Saved entries:
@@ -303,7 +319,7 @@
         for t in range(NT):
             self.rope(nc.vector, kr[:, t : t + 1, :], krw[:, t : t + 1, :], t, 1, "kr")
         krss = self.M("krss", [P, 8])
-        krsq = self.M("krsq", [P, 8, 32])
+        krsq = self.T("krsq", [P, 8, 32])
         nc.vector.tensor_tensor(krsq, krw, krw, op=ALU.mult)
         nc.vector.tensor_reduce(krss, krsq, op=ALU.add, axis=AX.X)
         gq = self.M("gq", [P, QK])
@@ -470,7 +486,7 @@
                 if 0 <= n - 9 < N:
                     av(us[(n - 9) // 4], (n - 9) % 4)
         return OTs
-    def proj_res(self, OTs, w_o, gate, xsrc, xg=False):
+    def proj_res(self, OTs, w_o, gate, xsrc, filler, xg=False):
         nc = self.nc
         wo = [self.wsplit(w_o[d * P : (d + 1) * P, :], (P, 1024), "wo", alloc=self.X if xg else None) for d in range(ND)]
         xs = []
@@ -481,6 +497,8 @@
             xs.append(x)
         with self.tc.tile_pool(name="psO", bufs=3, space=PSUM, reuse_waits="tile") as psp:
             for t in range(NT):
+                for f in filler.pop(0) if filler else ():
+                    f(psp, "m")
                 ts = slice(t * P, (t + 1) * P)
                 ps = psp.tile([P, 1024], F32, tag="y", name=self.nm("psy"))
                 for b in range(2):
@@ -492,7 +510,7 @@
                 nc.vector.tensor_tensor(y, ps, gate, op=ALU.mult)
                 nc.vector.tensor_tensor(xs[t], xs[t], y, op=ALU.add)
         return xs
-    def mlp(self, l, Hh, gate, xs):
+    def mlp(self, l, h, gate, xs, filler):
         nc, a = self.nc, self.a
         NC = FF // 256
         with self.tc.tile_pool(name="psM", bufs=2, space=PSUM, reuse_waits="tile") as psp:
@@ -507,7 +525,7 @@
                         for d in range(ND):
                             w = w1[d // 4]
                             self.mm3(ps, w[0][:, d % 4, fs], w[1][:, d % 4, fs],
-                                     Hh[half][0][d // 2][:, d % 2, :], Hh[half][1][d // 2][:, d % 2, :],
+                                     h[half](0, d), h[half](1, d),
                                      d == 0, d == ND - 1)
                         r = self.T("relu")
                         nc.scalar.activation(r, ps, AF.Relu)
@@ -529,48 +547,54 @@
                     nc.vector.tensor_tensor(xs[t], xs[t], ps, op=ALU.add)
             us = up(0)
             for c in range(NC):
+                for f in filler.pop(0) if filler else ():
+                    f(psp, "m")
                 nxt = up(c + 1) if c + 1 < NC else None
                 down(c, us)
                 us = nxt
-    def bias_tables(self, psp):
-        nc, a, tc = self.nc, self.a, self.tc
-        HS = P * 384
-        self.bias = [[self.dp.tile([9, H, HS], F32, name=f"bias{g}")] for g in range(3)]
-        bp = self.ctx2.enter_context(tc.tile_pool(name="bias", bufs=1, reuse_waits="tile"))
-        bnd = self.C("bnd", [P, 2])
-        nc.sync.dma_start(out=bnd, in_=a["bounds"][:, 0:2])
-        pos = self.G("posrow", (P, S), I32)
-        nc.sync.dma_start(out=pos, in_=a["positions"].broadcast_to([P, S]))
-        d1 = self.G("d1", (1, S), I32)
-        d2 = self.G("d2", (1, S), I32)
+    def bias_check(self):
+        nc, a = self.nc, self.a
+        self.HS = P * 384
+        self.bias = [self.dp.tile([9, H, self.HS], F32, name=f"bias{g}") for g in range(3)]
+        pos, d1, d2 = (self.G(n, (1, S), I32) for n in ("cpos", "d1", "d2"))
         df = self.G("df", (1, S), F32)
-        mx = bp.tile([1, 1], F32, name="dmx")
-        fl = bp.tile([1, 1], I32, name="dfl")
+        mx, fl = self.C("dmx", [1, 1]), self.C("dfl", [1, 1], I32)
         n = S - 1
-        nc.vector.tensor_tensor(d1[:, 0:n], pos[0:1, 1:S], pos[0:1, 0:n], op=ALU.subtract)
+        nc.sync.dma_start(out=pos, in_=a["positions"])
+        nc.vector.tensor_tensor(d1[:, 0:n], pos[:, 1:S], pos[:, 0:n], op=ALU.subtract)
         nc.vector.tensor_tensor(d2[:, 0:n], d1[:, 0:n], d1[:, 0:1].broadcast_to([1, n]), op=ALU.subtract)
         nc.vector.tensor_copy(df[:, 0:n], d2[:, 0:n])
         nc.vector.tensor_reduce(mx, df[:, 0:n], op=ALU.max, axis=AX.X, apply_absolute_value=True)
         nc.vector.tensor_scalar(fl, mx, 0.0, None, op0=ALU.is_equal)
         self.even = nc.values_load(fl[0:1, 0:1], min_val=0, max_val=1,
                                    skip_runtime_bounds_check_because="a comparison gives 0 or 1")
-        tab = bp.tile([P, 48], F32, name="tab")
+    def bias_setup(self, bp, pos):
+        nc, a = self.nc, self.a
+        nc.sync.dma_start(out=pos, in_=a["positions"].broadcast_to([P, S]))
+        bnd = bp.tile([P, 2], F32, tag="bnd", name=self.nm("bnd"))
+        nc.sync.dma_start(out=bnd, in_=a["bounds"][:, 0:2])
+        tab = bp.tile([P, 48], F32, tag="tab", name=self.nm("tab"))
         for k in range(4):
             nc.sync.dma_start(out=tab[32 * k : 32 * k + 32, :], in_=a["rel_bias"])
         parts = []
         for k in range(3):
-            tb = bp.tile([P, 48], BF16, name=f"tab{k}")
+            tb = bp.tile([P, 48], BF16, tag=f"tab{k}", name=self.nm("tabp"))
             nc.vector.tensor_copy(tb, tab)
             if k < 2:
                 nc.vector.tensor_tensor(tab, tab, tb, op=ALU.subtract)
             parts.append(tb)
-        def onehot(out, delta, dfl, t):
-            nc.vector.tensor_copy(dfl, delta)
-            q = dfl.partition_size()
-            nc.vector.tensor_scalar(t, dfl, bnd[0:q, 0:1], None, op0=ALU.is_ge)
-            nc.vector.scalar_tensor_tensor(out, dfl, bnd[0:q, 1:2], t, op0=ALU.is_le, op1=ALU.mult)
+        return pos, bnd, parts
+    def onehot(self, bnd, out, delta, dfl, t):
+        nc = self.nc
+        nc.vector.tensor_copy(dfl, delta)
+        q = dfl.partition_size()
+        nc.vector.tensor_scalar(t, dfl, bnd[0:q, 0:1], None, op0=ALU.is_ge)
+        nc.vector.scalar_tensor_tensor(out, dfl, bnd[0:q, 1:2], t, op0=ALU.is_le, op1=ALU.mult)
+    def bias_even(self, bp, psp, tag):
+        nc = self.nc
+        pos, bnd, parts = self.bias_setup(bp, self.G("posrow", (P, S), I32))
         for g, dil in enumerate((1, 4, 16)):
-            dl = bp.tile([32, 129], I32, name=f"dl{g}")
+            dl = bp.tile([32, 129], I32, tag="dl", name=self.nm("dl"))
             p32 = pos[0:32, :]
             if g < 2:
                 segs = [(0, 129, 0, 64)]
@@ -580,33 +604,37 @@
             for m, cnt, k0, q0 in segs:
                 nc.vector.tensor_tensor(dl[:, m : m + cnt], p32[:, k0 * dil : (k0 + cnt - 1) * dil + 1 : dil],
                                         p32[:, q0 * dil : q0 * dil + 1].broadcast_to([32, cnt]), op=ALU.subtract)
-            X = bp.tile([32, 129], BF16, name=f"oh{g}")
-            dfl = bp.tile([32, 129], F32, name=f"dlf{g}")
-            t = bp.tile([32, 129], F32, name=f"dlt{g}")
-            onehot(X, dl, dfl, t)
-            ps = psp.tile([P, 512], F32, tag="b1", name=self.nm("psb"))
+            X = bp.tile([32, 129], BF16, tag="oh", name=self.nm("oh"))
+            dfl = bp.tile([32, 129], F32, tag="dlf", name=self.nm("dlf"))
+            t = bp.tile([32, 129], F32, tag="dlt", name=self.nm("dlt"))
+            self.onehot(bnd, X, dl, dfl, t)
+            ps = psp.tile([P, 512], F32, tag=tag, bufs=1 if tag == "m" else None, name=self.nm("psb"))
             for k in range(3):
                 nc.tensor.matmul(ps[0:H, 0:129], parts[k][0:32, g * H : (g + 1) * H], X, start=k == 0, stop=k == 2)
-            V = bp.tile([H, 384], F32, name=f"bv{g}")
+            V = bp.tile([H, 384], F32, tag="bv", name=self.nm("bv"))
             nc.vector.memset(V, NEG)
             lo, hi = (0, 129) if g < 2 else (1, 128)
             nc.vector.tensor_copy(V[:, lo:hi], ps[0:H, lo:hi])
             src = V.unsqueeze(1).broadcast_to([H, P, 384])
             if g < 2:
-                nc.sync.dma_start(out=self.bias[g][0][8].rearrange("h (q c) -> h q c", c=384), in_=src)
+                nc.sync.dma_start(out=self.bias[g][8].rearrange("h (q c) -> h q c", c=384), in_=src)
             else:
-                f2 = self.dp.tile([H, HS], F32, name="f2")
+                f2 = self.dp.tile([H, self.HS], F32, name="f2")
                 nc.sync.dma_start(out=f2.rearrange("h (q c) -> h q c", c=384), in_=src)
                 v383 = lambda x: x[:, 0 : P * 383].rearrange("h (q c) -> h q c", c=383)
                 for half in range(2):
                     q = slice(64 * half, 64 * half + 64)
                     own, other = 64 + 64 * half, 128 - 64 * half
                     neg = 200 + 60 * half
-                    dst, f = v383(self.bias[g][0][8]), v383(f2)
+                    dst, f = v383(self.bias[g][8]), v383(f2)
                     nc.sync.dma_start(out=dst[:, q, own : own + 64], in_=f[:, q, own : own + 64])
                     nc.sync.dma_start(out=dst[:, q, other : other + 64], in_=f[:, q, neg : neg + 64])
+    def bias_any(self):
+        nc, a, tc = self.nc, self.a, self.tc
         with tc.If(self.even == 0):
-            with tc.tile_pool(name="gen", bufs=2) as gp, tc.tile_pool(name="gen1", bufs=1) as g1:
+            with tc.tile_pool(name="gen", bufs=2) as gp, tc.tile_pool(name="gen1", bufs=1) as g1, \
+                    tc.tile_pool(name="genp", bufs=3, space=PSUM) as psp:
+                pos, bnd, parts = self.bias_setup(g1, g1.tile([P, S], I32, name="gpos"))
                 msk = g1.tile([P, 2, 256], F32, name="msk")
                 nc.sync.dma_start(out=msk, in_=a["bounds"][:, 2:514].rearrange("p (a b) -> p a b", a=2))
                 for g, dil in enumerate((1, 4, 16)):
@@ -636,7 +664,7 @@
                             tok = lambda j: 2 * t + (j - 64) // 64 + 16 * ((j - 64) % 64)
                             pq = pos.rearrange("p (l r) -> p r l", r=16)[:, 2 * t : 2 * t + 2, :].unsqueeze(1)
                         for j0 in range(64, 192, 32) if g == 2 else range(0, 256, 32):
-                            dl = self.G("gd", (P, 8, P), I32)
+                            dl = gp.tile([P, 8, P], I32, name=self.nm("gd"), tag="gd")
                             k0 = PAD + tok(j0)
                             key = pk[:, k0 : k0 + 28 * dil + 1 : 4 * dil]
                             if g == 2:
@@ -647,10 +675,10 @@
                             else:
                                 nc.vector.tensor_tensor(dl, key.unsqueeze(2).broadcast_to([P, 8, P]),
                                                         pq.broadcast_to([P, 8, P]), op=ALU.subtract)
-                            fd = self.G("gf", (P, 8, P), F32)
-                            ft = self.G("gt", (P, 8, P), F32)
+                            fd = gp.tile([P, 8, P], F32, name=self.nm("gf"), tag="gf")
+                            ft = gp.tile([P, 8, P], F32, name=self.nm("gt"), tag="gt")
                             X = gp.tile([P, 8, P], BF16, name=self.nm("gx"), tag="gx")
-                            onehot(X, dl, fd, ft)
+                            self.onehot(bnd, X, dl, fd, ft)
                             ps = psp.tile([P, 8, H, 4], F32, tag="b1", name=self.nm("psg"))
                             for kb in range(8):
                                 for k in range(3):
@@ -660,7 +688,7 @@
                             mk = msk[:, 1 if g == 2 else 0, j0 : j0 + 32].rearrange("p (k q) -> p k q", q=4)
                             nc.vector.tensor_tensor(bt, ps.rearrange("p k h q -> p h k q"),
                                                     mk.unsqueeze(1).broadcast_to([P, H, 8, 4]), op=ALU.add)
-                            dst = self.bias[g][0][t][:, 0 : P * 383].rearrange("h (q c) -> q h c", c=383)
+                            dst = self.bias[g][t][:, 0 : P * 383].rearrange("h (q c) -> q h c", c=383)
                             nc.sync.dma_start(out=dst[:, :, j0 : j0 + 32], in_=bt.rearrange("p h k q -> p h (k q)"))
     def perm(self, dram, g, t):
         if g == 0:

» **INSTRUCTIONS FOR THE TASK**
Beginning with the line above that contains "-647,10 +675,10 @@", copy each line exactly up to and including the line that contains "k h q -> p h", and go no further.

» **WRITTEN RESPONSE**
@@ -647,10 +675,10 @@
                             else:
                                 nc.vector.tensor_tensor(dl, key.unsqueeze(2).broadcast_to([P, 8, P]),
                                                         pq.broadcast_to([P, 8, P]), op=ALU.subtract)
-                            fd = self.G("gf", (P, 8, P), F32)
-                            ft = self.G("gt", (P, 8, P), F32)
+                            fd = gp.tile([P, 8, P], F32, name=self.nm("gf"), tag="gf")
+                            ft = gp.tile([P, 8, P], F32, name=self.nm("gt"), tag="gt")
                             X = gp.tile([P, 8, P], BF16, name=self.nm("gx"), tag="gx")
-                            onehot(X, dl, fd, ft)
+                            self.onehot(bnd, X, dl, fd, ft)
                             ps = psp.tile([P, 8, H, 4], F32, tag="b1", name=self.nm("psg"))
                             for kb in range(8):
                                 for k in range(3):
@@ -660,7 +688,7 @@
                             mk = msk[:, 1 if g == 2 else 0, j0 : j0 + 32].rearrange("p (k q) -> p k q", q=4)
                             nc.vector.tensor_tensor(bt, ps.rearrange("p k h q -> p h k q"),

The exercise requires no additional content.